• **TASK DIRECTIONS**:
Tally the lines in the following entries that include the word "None"; state only the total.

⁂

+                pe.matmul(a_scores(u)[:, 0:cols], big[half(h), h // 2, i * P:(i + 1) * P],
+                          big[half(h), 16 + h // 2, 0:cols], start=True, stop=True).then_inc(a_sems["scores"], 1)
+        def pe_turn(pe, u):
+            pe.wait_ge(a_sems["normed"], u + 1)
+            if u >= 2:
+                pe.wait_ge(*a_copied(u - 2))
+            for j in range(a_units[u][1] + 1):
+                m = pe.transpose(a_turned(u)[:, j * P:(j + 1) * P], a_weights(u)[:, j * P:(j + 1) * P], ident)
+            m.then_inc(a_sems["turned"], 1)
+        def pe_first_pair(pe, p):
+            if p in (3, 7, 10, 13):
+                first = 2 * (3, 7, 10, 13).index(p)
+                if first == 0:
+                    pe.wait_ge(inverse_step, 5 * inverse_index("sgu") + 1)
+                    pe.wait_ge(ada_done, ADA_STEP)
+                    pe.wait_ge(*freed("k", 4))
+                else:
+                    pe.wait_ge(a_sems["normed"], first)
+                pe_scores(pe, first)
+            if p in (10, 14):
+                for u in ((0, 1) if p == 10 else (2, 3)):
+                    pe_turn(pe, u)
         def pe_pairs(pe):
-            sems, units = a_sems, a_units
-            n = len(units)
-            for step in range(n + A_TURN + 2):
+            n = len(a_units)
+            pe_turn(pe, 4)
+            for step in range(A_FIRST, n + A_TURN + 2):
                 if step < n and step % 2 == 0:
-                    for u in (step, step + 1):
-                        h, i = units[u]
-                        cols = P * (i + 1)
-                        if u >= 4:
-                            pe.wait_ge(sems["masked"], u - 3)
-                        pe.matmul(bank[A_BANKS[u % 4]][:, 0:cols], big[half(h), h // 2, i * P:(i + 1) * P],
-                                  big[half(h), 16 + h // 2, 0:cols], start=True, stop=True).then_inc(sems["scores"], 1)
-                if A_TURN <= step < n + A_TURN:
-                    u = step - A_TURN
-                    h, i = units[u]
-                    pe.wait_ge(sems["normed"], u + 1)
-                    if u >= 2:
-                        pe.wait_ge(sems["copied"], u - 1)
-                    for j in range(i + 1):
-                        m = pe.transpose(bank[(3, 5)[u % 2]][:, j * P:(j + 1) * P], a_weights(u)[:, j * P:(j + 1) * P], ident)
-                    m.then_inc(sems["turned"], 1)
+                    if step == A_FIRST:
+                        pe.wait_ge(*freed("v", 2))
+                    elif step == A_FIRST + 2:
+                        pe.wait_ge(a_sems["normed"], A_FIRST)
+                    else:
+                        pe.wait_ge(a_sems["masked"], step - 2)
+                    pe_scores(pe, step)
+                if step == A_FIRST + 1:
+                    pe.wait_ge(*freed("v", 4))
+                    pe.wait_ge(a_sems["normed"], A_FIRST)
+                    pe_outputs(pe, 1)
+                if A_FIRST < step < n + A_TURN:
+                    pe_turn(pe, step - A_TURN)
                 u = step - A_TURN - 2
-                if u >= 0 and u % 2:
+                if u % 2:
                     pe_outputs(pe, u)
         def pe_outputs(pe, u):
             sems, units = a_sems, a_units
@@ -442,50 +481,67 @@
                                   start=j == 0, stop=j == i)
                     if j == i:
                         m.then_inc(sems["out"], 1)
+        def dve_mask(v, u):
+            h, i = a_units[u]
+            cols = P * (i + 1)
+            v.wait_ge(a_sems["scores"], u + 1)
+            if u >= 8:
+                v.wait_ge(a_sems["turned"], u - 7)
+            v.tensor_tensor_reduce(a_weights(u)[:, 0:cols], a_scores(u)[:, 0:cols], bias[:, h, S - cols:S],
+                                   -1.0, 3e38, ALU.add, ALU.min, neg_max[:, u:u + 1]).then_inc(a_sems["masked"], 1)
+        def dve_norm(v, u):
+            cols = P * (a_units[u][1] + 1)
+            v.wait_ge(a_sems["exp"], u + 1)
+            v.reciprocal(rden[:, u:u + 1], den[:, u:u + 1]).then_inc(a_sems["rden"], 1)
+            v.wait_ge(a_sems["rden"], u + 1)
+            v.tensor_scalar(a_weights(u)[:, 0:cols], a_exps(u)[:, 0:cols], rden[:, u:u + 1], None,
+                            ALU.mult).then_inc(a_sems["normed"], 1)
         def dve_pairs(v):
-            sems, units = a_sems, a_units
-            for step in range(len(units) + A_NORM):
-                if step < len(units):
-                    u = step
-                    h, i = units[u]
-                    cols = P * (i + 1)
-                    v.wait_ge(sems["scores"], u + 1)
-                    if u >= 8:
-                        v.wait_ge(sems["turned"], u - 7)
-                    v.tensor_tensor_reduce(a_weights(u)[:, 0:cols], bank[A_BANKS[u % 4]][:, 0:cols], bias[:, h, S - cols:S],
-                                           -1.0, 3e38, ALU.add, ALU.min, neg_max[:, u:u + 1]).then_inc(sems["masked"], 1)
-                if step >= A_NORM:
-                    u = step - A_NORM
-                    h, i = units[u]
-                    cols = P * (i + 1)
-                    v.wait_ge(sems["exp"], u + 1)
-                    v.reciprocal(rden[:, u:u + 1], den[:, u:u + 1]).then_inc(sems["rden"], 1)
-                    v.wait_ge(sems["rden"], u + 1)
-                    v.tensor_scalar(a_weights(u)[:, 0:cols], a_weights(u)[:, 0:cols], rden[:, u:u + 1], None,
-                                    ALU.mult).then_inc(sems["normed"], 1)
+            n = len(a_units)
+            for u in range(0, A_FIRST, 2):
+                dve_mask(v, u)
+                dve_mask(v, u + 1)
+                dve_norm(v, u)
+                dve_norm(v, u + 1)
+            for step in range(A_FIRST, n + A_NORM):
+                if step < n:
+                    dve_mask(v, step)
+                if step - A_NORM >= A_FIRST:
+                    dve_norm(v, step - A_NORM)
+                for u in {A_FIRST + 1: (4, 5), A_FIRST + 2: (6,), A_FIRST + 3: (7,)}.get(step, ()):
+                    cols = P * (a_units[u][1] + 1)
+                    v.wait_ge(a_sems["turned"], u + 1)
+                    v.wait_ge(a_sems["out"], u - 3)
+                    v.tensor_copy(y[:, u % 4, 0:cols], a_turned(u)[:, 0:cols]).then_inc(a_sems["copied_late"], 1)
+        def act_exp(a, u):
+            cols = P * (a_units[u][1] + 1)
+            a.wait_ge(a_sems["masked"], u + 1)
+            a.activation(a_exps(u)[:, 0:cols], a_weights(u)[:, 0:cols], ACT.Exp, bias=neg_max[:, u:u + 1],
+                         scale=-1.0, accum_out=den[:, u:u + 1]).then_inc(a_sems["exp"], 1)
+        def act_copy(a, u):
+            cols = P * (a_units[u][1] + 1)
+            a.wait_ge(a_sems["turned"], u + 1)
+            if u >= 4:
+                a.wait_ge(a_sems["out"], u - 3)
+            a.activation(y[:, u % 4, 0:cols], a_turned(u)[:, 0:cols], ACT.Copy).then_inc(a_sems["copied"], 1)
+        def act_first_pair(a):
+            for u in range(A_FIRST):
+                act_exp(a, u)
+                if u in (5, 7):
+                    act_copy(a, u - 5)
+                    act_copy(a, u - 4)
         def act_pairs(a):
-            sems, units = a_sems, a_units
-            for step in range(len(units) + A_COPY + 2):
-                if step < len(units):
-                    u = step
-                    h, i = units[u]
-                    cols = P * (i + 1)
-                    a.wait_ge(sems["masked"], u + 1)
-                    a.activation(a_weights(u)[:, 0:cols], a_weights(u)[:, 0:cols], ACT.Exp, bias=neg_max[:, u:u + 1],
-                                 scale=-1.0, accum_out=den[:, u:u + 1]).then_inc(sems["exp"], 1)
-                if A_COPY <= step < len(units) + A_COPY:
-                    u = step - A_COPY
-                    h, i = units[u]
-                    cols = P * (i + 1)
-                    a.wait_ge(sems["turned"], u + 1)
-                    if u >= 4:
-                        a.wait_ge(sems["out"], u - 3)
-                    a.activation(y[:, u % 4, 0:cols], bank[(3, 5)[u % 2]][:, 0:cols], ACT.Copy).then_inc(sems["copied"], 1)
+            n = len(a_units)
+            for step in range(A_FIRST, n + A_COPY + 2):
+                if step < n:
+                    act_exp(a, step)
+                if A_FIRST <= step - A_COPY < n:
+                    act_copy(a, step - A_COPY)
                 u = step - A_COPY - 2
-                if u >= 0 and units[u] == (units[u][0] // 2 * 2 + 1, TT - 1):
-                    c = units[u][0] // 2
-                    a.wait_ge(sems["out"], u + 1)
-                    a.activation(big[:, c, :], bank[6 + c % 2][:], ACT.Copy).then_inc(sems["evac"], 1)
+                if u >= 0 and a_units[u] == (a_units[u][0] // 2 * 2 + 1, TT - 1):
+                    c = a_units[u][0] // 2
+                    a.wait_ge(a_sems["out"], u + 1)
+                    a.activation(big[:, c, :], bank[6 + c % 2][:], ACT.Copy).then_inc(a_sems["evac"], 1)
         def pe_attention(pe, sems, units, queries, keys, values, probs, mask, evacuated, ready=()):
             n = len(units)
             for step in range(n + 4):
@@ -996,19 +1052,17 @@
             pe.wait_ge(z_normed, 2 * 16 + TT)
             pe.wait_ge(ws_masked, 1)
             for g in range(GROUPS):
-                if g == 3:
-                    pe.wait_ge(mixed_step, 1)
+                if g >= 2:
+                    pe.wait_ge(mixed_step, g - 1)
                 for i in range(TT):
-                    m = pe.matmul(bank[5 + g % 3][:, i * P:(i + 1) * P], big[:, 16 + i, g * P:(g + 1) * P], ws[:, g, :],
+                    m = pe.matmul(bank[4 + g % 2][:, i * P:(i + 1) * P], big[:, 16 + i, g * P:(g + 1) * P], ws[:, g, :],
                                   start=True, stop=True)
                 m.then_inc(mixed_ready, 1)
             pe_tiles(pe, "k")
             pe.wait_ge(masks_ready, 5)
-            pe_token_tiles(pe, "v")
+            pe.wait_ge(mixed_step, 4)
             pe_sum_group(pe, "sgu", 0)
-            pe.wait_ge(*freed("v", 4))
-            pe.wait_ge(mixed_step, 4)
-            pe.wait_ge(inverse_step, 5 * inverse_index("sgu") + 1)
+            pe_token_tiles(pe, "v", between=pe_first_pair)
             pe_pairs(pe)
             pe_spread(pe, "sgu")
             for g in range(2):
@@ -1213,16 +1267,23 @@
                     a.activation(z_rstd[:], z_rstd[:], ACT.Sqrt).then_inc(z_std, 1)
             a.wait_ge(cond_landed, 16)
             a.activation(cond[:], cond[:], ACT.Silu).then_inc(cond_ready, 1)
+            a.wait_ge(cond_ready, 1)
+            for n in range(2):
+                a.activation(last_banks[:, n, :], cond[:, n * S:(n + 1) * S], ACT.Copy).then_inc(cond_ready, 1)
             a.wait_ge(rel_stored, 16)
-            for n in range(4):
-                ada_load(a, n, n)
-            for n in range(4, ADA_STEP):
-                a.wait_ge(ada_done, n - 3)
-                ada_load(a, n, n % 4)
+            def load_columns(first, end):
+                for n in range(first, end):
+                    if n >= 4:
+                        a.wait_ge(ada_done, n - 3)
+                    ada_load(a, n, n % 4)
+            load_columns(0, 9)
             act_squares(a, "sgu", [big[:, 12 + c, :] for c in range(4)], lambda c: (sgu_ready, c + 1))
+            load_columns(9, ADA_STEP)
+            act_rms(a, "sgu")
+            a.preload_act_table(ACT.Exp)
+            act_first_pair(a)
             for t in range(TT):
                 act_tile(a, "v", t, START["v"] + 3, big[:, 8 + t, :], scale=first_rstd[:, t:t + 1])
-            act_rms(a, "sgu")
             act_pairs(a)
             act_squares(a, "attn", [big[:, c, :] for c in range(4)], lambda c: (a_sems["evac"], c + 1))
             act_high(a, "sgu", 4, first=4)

⁂

• **RESPONSE TO THIS TASK**:
2